— WHAT TO WORK ON —
Among the records below, find the line that has "The message sets"; from there, give the lines again exactly, and stop after the line that has "The patched version passed the check.".

Data records
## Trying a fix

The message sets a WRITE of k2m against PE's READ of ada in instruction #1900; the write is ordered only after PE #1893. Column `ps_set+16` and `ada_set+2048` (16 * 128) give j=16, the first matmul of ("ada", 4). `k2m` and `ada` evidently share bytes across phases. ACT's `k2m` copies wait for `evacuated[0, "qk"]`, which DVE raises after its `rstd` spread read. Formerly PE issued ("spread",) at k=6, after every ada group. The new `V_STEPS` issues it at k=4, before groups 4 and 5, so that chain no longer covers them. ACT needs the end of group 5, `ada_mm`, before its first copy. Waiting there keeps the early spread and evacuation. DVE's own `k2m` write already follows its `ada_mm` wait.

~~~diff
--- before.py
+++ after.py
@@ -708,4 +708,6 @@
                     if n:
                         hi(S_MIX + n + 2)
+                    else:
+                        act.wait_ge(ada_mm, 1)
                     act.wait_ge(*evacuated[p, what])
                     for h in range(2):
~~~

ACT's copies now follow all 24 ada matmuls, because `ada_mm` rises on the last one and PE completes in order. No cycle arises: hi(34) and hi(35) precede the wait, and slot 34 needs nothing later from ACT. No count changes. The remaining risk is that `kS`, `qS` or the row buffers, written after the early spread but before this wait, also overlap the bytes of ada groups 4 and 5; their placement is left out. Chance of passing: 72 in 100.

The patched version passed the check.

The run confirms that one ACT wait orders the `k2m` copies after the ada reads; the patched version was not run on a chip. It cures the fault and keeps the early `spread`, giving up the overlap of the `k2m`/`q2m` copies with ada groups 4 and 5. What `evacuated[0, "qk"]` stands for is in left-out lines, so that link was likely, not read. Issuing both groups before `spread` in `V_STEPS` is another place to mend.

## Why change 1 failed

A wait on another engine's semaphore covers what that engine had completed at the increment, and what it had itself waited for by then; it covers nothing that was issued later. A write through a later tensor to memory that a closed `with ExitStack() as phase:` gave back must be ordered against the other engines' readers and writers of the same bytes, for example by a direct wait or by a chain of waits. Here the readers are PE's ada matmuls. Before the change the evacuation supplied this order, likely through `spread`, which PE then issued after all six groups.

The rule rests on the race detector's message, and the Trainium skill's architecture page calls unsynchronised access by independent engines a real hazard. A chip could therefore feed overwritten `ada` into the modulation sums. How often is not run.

— SOLUTION —
The message sets a WRITE of k2m against PE's READ of ada in instruction #1900; the write is ordered only after PE #1893. Column `ps_set+16` and `ada_set+2048` (16 * 128) give j=16, the first matmul of ("ada", 4). `k2m` and `ada` evidently share bytes across phases. ACT's `k2m` copies wait for `evacuated[0, "qk"]`, which DVE raises after its `rstd` spread read. Formerly PE issued ("spread",) at k=6, after every ada group. The new `V_STEPS` issues it at k=4, before groups 4 and 5, so that chain no longer covers them. ACT needs the end of group 5, `ada_mm`, before its first copy. Waiting there keeps the early spread and evacuation. DVE's own `k2m` write already follows its `ada_mm` wait.

~~~diff
--- before.py
+++ after.py
@@ -708,4 +708,6 @@
                     if n:
                         hi(S_MIX + n + 2)
+                    else:
+                        act.wait_ge(ada_mm, 1)
                     act.wait_ge(*evacuated[p, what])
                     for h in range(2):
~~~

ACT's copies now follow all 24 ada matmuls, because `ada_mm` rises on the last one and PE completes in order. No cycle arises: hi(34) and hi(35) precede the wait, and slot 34 needs nothing later from ACT. No count changes. The remaining risk is that `kS`, `qS` or the row buffers, written after the early spread but before this wait, also overlap the bytes of ada groups 4 and 5; their placement is left out. Chance of passing: 72 in 100.

The patched version passed the check.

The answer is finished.